**What to do:** Print this span of the material below exactly: the line with "5. PSUM banks around the L products.", the line with "- y0 writes", and every line between them, but nothing else.

**Material shown:**
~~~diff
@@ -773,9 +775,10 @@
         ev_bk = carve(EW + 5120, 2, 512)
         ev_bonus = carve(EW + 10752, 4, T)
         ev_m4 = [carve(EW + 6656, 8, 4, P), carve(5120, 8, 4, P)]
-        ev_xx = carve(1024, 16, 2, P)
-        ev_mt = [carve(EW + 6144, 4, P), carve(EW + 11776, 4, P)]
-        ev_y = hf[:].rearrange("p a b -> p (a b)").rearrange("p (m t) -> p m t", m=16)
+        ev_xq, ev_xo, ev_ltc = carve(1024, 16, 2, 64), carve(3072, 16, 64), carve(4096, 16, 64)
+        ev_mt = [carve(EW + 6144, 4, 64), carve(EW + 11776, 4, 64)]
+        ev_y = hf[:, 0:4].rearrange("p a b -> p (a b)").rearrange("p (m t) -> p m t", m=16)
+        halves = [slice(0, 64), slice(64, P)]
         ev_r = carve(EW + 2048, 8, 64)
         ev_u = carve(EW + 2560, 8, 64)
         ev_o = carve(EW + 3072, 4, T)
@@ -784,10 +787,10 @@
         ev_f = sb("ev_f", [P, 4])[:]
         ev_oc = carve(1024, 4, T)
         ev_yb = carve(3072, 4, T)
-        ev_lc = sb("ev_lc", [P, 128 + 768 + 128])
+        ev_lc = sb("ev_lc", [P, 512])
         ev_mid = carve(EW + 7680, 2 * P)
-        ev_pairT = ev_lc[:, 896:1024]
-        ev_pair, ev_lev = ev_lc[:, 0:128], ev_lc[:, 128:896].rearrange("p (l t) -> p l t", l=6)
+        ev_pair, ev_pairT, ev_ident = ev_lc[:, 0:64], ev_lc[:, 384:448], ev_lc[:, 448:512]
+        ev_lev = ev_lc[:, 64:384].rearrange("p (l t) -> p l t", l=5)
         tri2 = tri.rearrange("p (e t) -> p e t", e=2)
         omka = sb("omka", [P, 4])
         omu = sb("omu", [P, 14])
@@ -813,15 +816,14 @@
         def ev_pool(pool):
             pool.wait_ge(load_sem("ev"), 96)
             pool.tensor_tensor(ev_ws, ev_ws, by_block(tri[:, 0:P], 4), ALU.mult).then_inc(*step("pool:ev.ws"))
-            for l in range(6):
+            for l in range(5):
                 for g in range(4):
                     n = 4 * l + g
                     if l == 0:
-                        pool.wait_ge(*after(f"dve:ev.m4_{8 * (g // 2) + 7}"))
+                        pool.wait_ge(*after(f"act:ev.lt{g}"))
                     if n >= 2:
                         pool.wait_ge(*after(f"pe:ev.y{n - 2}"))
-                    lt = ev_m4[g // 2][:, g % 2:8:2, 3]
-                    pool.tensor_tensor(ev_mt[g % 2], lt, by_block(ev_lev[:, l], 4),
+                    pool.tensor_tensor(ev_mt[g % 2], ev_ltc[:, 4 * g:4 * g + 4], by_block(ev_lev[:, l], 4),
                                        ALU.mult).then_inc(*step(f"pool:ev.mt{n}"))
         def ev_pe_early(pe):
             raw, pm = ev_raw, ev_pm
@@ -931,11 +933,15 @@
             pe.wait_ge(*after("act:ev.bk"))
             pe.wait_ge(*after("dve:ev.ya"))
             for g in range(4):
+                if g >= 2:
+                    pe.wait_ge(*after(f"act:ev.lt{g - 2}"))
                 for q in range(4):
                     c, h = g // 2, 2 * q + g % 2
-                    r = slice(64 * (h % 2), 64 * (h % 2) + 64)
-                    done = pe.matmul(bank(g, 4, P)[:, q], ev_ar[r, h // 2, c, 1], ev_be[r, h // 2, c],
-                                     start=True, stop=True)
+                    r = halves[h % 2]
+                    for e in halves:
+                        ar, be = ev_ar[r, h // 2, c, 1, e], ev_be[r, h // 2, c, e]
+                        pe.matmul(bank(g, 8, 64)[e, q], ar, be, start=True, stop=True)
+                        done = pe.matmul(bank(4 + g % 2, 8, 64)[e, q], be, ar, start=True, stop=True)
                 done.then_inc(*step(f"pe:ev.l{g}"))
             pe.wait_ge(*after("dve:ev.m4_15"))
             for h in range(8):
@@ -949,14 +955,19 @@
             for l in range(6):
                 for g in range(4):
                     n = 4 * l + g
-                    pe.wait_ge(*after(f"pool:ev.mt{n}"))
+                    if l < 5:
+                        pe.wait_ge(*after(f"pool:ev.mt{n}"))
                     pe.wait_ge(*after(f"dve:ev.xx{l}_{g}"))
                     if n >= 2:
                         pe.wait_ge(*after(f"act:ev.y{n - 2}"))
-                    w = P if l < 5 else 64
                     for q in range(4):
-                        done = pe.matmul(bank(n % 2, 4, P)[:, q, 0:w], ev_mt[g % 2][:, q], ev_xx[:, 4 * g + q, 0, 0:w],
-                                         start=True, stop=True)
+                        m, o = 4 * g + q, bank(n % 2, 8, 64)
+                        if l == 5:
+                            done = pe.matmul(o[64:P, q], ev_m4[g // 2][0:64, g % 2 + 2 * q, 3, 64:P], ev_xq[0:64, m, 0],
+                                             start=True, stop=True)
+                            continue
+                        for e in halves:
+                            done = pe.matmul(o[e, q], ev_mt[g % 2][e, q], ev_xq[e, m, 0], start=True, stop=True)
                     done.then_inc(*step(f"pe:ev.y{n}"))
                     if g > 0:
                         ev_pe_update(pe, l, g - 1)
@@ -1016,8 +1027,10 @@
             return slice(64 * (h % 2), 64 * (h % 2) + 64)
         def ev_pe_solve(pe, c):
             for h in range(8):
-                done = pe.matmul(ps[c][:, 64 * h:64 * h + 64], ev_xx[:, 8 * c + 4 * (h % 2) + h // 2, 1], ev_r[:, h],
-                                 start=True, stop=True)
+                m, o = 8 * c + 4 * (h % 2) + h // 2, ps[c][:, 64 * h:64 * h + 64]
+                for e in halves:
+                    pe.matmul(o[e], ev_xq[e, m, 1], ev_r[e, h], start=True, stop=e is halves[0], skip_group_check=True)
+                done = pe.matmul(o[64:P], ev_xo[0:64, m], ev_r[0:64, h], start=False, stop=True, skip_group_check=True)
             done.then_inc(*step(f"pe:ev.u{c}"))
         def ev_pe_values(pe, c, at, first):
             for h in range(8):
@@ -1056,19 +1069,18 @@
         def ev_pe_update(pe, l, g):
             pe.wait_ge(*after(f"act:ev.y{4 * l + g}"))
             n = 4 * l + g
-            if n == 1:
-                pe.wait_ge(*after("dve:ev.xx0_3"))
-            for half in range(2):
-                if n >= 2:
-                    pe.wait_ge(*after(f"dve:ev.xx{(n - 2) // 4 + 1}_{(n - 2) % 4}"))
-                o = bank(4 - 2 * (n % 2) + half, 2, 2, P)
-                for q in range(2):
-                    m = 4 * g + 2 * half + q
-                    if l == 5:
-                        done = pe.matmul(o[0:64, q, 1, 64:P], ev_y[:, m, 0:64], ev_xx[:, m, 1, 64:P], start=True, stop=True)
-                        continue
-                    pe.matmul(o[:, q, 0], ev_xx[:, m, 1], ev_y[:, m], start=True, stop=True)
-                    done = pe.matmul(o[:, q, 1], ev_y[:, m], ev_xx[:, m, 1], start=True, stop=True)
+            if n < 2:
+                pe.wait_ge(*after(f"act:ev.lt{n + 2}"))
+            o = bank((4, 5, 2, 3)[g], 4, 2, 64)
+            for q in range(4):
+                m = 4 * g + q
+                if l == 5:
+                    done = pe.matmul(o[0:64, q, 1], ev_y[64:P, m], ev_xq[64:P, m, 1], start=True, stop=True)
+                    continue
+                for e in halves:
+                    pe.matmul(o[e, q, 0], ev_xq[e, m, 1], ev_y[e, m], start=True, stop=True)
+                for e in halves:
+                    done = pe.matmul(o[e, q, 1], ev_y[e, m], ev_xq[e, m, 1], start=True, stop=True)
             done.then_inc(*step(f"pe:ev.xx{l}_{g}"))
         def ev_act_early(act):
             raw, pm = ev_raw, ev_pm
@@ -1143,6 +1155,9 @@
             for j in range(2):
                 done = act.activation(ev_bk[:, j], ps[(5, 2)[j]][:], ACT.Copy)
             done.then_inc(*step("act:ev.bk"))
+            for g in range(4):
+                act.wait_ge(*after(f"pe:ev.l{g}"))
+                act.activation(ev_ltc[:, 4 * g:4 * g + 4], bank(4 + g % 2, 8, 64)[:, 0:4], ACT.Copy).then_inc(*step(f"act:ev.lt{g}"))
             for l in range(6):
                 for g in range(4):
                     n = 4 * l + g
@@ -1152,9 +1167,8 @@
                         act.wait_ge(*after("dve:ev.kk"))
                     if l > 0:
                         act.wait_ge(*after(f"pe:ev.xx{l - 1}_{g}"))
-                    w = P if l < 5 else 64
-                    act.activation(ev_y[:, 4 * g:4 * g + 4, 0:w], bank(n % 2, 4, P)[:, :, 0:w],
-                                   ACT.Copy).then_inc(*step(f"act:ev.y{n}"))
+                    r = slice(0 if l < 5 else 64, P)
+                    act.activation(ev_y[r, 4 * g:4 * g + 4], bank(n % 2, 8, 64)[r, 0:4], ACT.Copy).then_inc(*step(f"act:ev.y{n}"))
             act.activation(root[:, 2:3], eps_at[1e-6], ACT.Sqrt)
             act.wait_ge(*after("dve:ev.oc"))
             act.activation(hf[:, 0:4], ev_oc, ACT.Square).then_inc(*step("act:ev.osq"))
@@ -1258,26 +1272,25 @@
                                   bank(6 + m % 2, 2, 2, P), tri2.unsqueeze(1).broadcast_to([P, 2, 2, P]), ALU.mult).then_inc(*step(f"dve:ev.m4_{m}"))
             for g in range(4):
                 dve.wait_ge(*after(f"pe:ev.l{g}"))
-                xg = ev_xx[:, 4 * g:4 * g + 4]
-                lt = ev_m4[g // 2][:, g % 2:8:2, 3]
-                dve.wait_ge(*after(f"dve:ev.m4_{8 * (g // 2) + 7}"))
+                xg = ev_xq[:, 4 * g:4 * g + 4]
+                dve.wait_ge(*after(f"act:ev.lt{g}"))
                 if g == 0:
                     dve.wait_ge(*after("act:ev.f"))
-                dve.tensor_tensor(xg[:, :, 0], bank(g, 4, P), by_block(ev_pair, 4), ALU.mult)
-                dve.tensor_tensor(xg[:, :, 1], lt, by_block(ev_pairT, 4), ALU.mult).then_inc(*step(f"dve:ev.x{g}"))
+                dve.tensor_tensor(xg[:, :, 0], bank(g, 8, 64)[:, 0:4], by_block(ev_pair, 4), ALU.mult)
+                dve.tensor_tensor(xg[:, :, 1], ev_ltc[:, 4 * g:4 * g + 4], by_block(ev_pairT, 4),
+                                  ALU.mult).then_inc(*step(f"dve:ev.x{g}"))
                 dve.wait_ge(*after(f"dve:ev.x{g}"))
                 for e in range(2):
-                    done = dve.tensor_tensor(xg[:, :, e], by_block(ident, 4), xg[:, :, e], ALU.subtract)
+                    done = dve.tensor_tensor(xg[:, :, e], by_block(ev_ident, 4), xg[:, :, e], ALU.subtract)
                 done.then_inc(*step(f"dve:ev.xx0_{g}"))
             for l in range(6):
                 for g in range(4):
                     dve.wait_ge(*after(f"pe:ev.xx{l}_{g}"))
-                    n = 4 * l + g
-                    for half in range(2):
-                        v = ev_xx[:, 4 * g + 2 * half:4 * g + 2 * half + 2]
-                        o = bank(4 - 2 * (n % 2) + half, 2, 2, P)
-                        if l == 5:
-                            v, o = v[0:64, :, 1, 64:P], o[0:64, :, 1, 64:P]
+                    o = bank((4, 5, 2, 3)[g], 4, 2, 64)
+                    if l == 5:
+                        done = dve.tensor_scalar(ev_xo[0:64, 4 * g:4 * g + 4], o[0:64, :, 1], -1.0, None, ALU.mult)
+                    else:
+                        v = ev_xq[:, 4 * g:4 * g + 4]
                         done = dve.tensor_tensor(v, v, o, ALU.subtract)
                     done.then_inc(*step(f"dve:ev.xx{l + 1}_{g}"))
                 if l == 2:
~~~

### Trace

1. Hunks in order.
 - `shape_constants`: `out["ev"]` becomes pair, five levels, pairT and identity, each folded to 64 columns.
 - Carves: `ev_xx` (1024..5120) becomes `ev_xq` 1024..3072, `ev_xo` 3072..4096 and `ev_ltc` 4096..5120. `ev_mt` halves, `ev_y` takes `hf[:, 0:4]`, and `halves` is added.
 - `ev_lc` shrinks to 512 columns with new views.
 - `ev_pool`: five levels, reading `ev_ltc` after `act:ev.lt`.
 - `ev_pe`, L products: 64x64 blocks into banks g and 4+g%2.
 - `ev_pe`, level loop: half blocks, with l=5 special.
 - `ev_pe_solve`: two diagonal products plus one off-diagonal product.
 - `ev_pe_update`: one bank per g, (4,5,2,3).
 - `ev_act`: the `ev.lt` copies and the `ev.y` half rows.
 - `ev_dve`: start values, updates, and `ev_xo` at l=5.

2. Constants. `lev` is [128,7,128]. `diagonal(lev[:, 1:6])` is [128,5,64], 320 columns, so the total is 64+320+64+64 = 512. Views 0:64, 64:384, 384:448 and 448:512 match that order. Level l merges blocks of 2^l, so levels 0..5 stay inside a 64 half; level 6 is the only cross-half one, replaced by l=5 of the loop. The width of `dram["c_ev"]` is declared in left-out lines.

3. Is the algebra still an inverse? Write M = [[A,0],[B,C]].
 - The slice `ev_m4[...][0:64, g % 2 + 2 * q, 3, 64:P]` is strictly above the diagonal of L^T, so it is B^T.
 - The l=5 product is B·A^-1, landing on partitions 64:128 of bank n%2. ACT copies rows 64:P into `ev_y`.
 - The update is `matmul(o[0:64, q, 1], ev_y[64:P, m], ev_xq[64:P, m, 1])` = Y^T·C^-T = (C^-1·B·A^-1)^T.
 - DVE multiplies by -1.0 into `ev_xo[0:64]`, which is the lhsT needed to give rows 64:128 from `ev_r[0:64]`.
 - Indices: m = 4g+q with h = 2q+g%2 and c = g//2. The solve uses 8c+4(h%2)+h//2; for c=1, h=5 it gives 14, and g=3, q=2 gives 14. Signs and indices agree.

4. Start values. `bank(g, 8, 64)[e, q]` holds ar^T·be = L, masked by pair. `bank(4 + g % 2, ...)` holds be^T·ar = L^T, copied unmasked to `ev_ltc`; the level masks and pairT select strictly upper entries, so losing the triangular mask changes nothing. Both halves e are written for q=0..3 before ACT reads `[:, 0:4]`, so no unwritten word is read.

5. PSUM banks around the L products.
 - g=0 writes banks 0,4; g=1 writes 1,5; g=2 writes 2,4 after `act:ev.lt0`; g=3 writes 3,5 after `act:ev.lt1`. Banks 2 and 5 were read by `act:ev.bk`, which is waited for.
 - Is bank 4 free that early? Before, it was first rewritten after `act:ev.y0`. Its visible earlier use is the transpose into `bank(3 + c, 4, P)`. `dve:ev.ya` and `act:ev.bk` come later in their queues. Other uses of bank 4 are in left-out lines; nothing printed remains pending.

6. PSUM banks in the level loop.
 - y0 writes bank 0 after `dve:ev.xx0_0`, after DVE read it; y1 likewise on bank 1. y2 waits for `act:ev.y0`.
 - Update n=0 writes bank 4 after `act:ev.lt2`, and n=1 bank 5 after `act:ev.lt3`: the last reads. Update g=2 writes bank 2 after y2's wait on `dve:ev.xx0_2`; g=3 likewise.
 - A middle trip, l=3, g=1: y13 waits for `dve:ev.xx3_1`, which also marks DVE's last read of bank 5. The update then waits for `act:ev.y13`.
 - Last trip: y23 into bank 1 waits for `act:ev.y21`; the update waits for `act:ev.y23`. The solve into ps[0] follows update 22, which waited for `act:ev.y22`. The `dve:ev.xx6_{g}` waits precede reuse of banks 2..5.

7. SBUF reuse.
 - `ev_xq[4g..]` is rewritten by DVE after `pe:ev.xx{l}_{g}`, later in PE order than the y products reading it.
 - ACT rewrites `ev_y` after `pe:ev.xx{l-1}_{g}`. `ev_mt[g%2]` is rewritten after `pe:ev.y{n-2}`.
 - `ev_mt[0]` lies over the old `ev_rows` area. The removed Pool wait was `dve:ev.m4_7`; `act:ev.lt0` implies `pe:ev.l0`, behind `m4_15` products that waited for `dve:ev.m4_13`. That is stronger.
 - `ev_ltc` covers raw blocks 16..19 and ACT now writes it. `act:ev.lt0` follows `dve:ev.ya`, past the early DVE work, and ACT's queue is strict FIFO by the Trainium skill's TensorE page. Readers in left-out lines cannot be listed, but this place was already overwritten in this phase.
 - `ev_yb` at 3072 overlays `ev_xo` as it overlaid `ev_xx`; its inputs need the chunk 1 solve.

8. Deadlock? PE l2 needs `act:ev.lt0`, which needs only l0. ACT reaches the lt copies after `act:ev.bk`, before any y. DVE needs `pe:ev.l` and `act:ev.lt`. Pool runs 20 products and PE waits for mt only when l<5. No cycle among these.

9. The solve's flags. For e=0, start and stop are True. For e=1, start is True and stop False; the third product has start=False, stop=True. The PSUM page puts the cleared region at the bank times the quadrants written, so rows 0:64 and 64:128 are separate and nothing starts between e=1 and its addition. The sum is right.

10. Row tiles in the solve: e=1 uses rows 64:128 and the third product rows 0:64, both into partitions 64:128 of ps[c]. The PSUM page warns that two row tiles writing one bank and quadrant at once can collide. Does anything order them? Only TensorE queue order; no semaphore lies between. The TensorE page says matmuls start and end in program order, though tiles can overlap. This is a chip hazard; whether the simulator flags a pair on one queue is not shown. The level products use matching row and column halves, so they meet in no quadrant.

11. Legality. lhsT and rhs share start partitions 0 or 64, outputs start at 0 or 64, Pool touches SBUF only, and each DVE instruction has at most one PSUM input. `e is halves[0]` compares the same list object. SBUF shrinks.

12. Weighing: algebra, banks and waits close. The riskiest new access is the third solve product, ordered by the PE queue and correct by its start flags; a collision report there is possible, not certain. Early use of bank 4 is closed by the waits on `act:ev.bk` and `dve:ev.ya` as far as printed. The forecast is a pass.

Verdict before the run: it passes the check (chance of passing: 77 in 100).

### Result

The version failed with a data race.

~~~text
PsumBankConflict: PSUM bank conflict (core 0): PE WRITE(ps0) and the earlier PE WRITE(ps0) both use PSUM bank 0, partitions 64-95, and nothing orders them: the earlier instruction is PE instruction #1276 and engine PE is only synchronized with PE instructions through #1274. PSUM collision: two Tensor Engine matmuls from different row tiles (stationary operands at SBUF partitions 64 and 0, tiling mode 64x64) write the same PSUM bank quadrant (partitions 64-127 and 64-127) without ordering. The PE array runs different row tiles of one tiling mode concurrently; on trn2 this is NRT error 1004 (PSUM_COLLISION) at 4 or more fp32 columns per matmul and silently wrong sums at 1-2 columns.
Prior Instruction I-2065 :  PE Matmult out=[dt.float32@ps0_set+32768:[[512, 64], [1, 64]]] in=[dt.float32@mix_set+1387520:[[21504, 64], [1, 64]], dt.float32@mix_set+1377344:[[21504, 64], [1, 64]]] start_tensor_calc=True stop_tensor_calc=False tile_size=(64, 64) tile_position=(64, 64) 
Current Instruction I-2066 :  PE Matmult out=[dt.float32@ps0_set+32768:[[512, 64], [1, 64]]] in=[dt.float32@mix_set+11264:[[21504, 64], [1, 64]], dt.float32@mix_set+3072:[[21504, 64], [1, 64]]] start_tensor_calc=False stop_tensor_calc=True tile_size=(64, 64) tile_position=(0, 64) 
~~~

**Task response:**
5. PSUM banks around the L products.
 - g=0 writes banks 0,4; g=1 writes 1,5; g=2 writes 2,4 after `act:ev.lt0`; g=3 writes 3,5 after `act:ev.lt1`. Banks 2 and 5 were read by `act:ev.bk`, which is waited for.
 - Is bank 4 free that early? Before, it was first rewritten after `act:ev.y0`. Its visible earlier use is the transpose into `bank(3 + c, 4, P)`. `dve:ev.ya` and `act:ev.bk` come later in their queues. Other uses of bank 4 are in left-out lines; nothing printed remains pending.

6. PSUM banks in the level loop.
 - y0 writes bank 0 after `dve:ev.xx0_0`, after DVE read it; y1 likewise on bank 1. y2 waits for `act:ev.y0`.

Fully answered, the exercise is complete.